RECORDS SUPPLIED below:
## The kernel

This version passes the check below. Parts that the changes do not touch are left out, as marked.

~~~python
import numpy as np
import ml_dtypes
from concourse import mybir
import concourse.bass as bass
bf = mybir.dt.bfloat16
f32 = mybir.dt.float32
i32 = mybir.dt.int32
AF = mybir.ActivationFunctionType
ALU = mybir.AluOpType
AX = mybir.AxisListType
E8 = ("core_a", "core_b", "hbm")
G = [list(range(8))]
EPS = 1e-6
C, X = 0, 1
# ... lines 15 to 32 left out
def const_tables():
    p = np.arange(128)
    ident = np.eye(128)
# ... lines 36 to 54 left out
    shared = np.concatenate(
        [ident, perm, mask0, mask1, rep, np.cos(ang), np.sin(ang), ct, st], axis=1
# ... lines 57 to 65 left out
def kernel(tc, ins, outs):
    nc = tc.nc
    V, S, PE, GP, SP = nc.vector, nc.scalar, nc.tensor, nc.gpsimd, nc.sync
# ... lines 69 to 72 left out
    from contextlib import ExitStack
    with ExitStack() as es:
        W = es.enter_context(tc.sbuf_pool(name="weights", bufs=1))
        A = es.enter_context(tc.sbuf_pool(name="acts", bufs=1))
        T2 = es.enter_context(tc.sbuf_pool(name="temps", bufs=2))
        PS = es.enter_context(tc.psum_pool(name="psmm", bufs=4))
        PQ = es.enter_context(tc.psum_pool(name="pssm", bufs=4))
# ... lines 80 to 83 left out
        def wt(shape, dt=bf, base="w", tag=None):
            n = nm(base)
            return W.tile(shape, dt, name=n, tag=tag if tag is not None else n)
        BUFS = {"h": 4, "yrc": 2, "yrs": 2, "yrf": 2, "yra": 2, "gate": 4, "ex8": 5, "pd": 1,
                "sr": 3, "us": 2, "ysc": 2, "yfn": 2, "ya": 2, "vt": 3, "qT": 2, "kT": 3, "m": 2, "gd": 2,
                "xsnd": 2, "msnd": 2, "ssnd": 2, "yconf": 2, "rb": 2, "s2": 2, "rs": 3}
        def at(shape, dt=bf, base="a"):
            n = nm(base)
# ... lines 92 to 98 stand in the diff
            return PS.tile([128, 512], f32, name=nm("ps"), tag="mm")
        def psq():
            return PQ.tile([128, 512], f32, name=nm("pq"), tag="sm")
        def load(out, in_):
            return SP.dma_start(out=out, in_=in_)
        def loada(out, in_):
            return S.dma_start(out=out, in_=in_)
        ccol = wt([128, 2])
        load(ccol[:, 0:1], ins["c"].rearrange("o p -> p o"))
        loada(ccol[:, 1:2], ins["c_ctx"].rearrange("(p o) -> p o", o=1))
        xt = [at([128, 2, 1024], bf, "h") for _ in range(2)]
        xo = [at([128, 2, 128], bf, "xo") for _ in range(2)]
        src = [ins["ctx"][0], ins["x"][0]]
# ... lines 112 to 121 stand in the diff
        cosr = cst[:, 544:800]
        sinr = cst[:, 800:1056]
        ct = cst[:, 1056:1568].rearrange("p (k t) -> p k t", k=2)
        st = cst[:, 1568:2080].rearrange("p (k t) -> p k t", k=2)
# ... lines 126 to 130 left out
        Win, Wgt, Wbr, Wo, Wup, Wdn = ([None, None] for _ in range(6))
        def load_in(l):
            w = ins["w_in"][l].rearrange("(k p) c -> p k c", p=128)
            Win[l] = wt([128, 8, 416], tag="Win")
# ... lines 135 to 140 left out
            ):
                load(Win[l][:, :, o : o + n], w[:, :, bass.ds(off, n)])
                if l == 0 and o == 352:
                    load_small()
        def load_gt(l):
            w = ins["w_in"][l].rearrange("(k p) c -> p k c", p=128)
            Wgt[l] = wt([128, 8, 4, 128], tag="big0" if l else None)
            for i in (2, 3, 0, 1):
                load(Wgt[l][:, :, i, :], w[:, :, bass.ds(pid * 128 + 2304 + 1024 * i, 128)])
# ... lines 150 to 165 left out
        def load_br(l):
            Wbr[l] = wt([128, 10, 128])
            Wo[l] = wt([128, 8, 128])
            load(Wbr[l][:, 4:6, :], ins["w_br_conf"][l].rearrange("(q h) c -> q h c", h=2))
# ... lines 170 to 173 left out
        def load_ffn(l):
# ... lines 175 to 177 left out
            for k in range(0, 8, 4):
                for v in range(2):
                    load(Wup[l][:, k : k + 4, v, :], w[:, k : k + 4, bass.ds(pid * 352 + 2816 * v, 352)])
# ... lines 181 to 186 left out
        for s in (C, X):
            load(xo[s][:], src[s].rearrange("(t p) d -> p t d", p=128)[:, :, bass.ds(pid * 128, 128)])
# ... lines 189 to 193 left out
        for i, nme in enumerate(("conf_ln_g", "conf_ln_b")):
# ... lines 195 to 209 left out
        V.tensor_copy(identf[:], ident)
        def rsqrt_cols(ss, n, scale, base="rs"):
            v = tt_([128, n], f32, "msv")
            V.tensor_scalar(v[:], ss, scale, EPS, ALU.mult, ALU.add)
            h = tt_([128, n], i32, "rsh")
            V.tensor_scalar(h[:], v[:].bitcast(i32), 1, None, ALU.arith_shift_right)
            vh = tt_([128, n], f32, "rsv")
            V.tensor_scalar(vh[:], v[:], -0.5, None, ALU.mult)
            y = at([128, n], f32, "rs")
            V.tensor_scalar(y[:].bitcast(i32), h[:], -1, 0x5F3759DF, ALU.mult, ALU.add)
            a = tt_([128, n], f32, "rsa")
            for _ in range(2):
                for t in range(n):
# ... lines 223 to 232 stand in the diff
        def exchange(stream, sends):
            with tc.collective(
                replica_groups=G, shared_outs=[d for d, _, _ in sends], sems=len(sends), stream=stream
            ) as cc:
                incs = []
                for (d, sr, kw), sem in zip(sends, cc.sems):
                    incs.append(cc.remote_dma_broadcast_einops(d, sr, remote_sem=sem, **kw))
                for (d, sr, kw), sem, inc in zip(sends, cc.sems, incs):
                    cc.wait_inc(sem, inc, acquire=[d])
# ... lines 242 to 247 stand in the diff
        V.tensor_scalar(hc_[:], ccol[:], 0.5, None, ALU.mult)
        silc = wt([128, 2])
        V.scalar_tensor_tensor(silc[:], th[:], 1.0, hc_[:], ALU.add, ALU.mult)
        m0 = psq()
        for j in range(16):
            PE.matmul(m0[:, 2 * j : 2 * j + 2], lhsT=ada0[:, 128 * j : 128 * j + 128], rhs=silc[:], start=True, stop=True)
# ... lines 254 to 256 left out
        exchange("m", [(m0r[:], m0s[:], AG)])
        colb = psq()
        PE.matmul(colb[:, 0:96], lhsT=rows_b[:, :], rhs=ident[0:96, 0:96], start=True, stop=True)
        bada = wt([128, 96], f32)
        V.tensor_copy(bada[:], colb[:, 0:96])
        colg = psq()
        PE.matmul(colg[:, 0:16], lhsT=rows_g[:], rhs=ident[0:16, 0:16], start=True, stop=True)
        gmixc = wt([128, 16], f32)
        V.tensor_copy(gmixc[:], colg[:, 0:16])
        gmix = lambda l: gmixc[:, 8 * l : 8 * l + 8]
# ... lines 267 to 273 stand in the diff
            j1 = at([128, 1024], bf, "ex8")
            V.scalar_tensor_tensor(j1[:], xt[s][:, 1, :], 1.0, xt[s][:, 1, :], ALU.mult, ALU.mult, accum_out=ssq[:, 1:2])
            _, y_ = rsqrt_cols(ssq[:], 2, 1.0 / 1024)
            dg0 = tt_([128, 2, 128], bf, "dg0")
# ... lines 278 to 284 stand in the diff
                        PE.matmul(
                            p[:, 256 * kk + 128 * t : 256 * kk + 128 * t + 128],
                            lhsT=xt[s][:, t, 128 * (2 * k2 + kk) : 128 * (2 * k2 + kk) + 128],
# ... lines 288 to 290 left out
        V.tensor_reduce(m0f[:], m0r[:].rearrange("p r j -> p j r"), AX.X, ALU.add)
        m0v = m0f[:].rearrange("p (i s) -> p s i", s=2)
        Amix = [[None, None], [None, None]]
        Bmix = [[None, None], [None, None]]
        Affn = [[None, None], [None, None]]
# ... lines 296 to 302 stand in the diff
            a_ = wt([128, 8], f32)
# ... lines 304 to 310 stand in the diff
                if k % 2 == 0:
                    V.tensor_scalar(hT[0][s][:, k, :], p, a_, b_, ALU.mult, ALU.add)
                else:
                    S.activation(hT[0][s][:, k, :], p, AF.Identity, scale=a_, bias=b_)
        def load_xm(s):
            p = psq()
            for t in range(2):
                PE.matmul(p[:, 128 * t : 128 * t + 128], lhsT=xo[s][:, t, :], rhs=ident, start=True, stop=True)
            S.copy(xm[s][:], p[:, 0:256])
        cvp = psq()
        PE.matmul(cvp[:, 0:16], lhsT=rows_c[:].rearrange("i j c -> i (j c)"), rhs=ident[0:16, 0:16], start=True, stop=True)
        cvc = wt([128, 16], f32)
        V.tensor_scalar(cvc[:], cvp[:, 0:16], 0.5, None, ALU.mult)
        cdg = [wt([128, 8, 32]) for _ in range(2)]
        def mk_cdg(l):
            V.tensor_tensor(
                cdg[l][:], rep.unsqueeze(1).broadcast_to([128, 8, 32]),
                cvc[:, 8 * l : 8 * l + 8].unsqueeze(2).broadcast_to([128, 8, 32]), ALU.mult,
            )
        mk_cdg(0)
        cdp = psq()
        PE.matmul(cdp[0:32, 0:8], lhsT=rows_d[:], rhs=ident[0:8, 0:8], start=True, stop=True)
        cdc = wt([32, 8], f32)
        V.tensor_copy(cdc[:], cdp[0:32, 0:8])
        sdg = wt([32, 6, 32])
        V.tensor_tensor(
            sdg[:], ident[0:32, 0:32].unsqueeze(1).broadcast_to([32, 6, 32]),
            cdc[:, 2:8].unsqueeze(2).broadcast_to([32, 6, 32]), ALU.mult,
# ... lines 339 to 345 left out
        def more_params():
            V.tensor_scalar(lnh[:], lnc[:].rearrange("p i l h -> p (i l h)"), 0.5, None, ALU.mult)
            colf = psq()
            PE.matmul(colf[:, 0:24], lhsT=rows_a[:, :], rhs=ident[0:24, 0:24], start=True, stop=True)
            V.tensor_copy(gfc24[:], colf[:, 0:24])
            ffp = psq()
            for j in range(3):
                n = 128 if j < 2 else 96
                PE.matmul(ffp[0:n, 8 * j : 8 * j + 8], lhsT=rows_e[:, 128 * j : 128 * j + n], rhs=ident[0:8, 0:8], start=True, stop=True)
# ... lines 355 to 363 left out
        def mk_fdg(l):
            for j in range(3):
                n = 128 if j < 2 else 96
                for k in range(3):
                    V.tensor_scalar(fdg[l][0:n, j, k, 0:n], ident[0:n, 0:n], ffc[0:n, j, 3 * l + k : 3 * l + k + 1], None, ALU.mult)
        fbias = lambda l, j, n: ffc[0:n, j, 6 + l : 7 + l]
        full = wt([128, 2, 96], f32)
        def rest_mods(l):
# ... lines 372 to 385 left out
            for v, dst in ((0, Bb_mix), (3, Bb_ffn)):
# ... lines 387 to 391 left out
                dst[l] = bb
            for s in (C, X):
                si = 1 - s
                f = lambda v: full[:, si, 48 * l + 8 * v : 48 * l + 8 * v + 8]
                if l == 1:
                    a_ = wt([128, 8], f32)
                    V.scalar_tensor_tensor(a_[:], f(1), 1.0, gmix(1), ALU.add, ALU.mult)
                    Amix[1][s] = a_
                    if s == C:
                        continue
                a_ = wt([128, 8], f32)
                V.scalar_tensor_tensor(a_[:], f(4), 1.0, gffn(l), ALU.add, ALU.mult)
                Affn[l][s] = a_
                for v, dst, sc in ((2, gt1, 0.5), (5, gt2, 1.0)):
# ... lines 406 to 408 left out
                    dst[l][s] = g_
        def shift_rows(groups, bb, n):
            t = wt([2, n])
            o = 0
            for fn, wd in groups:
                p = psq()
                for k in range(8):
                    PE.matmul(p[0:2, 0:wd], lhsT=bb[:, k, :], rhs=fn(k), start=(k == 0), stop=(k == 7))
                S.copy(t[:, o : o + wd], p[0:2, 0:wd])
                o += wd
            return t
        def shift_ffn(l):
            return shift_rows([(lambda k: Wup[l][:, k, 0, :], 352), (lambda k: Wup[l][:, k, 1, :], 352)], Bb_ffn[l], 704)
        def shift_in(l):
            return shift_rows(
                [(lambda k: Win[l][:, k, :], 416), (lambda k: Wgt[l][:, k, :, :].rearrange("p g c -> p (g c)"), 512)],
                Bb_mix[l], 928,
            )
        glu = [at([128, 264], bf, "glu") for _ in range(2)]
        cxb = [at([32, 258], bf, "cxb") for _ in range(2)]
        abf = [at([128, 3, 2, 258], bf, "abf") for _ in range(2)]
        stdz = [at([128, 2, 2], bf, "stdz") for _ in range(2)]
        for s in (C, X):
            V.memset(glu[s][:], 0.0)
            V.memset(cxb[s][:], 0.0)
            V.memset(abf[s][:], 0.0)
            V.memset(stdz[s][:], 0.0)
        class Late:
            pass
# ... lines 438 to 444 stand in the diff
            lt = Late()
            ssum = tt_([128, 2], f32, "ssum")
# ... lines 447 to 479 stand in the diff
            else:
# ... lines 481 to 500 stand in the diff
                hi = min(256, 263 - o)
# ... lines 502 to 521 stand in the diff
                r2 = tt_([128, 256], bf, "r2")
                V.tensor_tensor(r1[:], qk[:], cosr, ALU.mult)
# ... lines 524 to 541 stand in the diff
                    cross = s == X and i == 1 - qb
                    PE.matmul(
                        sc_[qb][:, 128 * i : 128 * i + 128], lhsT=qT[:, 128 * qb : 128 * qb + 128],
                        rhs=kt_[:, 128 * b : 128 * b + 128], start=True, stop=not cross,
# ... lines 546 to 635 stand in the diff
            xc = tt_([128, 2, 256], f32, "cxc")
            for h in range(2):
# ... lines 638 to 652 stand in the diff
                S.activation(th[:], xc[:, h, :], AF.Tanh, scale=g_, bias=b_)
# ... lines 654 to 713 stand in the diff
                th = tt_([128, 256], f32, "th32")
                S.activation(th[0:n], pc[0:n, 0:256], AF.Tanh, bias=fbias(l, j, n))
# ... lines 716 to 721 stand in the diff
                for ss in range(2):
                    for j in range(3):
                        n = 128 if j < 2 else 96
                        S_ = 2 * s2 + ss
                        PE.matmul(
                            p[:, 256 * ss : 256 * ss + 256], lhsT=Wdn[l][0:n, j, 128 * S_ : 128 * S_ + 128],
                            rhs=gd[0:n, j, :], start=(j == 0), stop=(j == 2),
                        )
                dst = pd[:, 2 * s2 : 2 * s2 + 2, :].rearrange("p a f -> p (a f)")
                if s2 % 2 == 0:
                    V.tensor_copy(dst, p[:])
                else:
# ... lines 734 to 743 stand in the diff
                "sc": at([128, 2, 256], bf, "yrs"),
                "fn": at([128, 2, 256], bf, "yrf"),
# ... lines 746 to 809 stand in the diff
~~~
End of RECORDS SUPPLIED.
:: PROBLEM REQUIREMENTS ::
This exercise calls for the line containing "# ... lines 524 to 541 stand in the diff" and each line after it in the records, copied exactly.

:: EXERCISE ANSWER ::
# ... lines 524 to 541 stand in the diff
                    cross = s == X and i == 1 - qb
                    PE.matmul(
                        sc_[qb][:, 128 * i : 128 * i + 128], lhsT=qT[:, 128 * qb : 128 * qb + 128],
                        rhs=kt_[:, 128 * b : 128 * b + 128], start=True, stop=not cross,
# ... lines 546 to 635 stand in the diff
            xc = tt_([128, 2, 256], f32, "cxc")
            for h in range(2):
# ... lines 638 to 652 stand in the diff
                S.activation(th[:], xc[:, h, :], AF.Tanh, scale=g_, bias=b_)
# ... lines 654 to 713 stand in the diff
                th = tt_([128, 256], f32, "th32")
                S.activation(th[0:n], pc[0:n, 0:256], AF.Tanh, bias=fbias(l, j, n))
# ... lines 716 to 721 stand in the diff
                for ss in range(2):
                    for j in range(3):
                        n = 128 if j < 2 else 96
                        S_ = 2 * s2 + ss
                        PE.matmul(
                            p[:, 256 * ss : 256 * ss + 256], lhsT=Wdn[l][0:n, j, 128 * S_ : 128 * S_ + 128],
                            rhs=gd[0:n, j, :], start=(j == 0), stop=(j == 2),
                        )
                dst = pd[:, 2 * s2 : 2 * s2 + 2, :].rearrange("p a f -> p (a f)")
                if s2 % 2 == 0:
                    V.tensor_copy(dst, p[:])
                else:
# ... lines 734 to 743 stand in the diff
                "sc": at([128, 2, 256], bf, "yrs"),
                "fn": at([128, 2, 256], bf, "yrf"),
# ... lines 746 to 809 stand in the diff
~~~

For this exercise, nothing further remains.